### THE TASK:
Starting at the first line and ending at the last, output the data exactly.

──────── RECORDS SHOWN

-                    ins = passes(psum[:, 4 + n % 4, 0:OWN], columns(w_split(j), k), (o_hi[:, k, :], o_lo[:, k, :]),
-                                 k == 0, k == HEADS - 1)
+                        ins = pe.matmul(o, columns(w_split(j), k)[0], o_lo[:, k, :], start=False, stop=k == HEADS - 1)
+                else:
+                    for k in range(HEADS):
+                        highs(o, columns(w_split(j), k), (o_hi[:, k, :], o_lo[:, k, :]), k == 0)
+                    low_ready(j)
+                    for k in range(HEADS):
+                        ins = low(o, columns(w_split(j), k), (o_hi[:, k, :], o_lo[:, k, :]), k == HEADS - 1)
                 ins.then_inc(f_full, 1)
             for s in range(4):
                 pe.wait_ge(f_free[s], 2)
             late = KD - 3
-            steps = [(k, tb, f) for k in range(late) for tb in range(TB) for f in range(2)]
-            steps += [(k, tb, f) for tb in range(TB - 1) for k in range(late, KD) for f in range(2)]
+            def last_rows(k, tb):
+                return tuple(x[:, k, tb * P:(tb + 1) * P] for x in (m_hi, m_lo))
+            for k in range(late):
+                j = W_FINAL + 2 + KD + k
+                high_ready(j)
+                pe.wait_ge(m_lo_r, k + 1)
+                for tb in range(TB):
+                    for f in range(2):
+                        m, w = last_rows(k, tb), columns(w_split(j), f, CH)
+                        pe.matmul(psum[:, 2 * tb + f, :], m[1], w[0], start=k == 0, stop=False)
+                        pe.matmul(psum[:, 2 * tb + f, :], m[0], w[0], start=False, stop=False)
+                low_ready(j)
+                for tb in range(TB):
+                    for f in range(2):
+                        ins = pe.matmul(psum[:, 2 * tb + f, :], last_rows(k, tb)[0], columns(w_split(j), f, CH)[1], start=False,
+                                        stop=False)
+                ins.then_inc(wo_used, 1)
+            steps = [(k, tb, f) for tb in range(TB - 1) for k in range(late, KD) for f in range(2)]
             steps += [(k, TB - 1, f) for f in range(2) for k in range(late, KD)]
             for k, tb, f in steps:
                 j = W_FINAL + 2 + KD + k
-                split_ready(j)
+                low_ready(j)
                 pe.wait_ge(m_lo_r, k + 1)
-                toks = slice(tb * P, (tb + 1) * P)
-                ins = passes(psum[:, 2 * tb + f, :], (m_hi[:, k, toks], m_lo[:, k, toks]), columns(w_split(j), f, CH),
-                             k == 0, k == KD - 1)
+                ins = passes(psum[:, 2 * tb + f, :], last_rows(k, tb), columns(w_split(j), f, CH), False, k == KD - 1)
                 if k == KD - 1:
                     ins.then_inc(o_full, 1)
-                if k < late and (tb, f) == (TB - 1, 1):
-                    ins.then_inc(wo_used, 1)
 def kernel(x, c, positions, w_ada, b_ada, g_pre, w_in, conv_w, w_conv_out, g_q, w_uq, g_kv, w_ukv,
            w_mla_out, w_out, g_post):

────────────────

### YOUR SOLUTION:
-                    ins = passes(psum[:, 4 + n % 4, 0:OWN], columns(w_split(j), k), (o_hi[:, k, :], o_lo[:, k, :]),
-                                 k == 0, k == HEADS - 1)
+                        ins = pe.matmul(o, columns(w_split(j), k)[0], o_lo[:, k, :], start=False, stop=k == HEADS - 1)
+                else:
+                    for k in range(HEADS):
+                        highs(o, columns(w_split(j), k), (o_hi[:, k, :], o_lo[:, k, :]), k == 0)
+                    low_ready(j)
+                    for k in range(HEADS):
+                        ins = low(o, columns(w_split(j), k), (o_hi[:, k, :], o_lo[:, k, :]), k == HEADS - 1)
                 ins.then_inc(f_full, 1)
             for s in range(4):
                 pe.wait_ge(f_free[s], 2)
             late = KD - 3
-            steps = [(k, tb, f) for k in range(late) for tb in range(TB) for f in range(2)]
-            steps += [(k, tb, f) for tb in range(TB - 1) for k in range(late, KD) for f in range(2)]
+            def last_rows(k, tb):
+                return tuple(x[:, k, tb * P:(tb + 1) * P] for x in (m_hi, m_lo))
+            for k in range(late):
+                j = W_FINAL + 2 + KD + k
+                high_ready(j)
+                pe.wait_ge(m_lo_r, k + 1)
+                for tb in range(TB):
+                    for f in range(2):
+                        m, w = last_rows(k, tb), columns(w_split(j), f, CH)
+                        pe.matmul(psum[:, 2 * tb + f, :], m[1], w[0], start=k == 0, stop=False)
+                        pe.matmul(psum[:, 2 * tb + f, :], m[0], w[0], start=False, stop=False)
+                low_ready(j)
+                for tb in range(TB):
+                    for f in range(2):
+                        ins = pe.matmul(psum[:, 2 * tb + f, :], last_rows(k, tb)[0], columns(w_split(j), f, CH)[1], start=False,
+                                        stop=False)
+                ins.then_inc(wo_used, 1)
+            steps = [(k, tb, f) for tb in range(TB - 1) for k in range(late, KD) for f in range(2)]
             steps += [(k, TB - 1, f) for f in range(2) for k in range(late, KD)]
             for k, tb, f in steps:
                 j = W_FINAL + 2 + KD + k
-                split_ready(j)
+                low_ready(j)
                 pe.wait_ge(m_lo_r, k + 1)
-                toks = slice(tb * P, (tb + 1) * P)
-                ins = passes(psum[:, 2 * tb + f, :], (m_hi[:, k, toks], m_lo[:, k, toks]), columns(w_split(j), f, CH),
-                             k == 0, k == KD - 1)
+                ins = passes(psum[:, 2 * tb + f, :], last_rows(k, tb), columns(w_split(j), f, CH), False, k == KD - 1)
                 if k == KD - 1:
                     ins.then_inc(o_full, 1)
-                if k < late and (tb, f) == (TB - 1, 1):
-                    ins.then_inc(wo_used, 1)
 def kernel(x, c, positions, w_ada, b_ada, g_pre, w_in, conv_w, w_conv_out, g_q, w_uq, g_kv, w_ukv,
            w_mla_out, w_out, g_post):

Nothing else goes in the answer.